◆ **Required action**: Scan the listing below and copy each line holding the word "Trainium".

◆ **Data to examine**:
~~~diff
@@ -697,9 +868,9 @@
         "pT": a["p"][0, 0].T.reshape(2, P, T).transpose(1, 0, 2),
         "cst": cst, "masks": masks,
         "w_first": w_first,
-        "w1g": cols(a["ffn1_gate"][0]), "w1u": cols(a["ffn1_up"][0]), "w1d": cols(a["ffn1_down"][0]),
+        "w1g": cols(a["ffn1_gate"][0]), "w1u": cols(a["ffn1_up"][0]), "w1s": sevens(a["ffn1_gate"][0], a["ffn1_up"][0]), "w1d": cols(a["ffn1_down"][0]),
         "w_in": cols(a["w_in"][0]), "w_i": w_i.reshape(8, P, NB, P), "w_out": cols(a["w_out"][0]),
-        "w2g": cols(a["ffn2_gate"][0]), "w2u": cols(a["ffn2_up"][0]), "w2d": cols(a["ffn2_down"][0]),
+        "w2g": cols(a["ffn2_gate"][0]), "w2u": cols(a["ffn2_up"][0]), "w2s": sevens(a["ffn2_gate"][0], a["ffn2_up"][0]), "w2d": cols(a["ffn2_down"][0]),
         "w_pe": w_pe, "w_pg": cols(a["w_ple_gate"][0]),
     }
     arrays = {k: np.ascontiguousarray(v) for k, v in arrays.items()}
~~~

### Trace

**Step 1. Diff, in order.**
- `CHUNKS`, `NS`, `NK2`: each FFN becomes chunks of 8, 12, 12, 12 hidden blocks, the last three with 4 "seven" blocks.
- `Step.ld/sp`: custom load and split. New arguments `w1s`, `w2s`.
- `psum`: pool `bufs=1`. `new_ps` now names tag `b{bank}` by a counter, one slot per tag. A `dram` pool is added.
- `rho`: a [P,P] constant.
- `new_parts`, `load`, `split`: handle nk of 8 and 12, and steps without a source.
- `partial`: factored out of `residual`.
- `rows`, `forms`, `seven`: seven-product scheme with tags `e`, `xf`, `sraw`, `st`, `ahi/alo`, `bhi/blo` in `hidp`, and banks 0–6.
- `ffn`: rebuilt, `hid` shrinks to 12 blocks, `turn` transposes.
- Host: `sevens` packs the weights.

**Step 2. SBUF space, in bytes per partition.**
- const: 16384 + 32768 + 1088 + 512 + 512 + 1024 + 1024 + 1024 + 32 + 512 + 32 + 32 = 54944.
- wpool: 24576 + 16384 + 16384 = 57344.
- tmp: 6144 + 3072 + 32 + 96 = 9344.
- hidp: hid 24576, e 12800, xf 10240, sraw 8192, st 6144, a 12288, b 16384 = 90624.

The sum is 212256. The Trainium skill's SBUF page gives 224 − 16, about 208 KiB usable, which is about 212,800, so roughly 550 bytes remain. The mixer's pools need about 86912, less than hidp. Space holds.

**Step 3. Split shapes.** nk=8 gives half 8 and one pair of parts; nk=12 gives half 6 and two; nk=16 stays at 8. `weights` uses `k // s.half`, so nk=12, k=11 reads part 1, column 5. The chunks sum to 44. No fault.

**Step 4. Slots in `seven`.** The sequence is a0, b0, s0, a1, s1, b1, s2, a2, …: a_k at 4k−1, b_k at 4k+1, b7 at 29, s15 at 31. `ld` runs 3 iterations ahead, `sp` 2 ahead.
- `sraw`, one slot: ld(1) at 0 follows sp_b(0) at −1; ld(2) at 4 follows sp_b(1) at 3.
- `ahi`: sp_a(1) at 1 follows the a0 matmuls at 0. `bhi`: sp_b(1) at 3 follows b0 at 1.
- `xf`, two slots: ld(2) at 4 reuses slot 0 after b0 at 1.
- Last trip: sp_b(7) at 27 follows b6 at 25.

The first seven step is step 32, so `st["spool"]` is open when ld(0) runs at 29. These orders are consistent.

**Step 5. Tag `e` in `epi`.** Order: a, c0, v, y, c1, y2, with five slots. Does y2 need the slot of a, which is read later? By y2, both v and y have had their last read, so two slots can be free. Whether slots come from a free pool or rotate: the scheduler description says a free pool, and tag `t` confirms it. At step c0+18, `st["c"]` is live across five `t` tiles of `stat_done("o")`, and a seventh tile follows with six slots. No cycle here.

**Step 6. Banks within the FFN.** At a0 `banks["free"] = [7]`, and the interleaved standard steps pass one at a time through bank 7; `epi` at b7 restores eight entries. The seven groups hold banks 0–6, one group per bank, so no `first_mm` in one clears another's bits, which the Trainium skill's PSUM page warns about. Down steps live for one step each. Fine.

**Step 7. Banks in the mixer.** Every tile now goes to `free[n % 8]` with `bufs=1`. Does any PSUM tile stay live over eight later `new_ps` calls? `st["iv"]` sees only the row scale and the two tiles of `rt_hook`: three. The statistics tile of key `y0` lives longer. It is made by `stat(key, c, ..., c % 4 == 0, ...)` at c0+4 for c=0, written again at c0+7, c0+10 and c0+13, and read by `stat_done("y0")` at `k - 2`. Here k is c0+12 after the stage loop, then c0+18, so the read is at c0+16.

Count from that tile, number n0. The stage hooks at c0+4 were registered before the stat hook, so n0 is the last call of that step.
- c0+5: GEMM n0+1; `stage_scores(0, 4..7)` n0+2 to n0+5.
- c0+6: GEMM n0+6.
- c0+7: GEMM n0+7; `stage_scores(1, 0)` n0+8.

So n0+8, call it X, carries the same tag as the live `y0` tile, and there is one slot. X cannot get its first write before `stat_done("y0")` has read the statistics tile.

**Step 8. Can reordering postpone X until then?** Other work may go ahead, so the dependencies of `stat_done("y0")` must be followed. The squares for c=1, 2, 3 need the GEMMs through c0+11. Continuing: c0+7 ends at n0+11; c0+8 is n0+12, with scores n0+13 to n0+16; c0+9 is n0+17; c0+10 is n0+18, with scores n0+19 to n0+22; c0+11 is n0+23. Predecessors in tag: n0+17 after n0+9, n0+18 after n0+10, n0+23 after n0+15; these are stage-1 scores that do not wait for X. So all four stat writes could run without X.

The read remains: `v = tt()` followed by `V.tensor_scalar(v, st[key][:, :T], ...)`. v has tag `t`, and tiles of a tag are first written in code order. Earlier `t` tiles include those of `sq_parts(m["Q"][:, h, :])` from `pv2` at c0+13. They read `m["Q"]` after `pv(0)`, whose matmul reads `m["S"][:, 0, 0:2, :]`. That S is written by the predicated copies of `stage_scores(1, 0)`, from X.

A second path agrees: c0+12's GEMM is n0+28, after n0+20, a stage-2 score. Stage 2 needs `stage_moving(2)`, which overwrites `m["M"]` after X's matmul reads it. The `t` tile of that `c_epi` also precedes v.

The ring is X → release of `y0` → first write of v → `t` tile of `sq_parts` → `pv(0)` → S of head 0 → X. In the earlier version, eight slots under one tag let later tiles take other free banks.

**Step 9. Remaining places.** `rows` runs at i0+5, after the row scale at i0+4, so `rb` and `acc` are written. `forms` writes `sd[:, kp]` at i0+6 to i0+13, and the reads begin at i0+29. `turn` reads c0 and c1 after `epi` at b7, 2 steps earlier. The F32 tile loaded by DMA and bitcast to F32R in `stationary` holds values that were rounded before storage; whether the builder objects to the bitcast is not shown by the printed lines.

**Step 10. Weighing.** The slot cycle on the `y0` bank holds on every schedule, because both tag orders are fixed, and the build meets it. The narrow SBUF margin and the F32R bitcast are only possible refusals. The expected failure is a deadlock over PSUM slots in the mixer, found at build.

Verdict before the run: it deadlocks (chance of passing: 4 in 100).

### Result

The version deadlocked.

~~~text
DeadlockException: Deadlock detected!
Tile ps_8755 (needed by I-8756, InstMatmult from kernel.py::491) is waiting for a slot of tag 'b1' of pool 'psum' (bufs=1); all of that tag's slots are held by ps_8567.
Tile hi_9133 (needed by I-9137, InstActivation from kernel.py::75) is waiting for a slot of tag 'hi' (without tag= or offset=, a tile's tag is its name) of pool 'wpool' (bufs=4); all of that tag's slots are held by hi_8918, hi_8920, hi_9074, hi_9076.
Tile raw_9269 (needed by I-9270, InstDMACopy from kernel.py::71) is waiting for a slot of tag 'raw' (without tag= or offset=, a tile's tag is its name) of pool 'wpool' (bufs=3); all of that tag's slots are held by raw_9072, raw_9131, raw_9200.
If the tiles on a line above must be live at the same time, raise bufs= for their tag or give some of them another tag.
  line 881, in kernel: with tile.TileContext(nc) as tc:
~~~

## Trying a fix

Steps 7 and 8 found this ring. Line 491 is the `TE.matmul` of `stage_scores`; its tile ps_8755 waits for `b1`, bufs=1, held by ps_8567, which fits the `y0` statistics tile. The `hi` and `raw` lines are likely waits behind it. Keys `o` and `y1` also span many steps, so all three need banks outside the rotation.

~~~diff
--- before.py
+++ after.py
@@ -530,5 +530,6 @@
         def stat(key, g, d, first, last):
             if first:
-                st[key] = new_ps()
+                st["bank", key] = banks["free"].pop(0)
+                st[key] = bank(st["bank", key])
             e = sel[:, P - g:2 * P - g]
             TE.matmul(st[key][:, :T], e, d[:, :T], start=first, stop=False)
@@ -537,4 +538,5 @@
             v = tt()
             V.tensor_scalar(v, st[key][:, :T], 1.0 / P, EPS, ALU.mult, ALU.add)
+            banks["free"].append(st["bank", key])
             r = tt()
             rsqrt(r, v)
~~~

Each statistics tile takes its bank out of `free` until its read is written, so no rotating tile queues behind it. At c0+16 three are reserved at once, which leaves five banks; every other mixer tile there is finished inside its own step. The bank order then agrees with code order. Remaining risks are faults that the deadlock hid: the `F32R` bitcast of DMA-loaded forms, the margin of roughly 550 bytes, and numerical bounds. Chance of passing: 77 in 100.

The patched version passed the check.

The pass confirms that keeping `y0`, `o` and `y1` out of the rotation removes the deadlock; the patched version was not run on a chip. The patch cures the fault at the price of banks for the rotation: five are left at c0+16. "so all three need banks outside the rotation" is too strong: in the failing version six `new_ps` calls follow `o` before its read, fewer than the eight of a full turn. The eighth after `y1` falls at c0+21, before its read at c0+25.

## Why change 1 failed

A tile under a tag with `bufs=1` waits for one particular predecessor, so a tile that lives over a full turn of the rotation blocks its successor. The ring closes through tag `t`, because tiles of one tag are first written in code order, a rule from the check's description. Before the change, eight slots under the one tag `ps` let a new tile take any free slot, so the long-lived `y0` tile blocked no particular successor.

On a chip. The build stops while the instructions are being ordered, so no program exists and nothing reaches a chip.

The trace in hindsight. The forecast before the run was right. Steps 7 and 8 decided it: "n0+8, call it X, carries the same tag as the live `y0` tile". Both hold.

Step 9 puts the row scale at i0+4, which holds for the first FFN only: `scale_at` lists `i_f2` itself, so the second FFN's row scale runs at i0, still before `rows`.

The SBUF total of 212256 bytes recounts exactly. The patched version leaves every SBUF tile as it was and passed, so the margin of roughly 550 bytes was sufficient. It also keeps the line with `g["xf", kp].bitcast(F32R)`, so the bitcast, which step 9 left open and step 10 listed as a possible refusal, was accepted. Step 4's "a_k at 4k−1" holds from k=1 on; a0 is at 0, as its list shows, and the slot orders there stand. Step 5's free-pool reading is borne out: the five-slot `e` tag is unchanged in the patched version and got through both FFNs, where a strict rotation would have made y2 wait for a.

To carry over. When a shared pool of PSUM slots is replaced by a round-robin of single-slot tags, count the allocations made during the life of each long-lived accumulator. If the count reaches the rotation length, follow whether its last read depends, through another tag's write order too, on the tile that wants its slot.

◆ **Response area**:
The sum is 212256. The Trainium skill's SBUF page gives 224 − 16, about 208 KiB usable, which is about 212,800, so roughly 550 bytes remain. The mixer's pools need about 86912, less than hidp. Space holds.
**Step 6. Banks within the FFN.** At a0 `banks["free"] = [7]`, and the interleaved standard steps pass one at a time through bank 7; `epi` at b7 restores eight entries. The seven groups hold banks 0–6, one group per bank, so no `first_mm` in one clears another's bits, which the Trainium skill's PSUM page warns about. Down steps live for one step each. Fine.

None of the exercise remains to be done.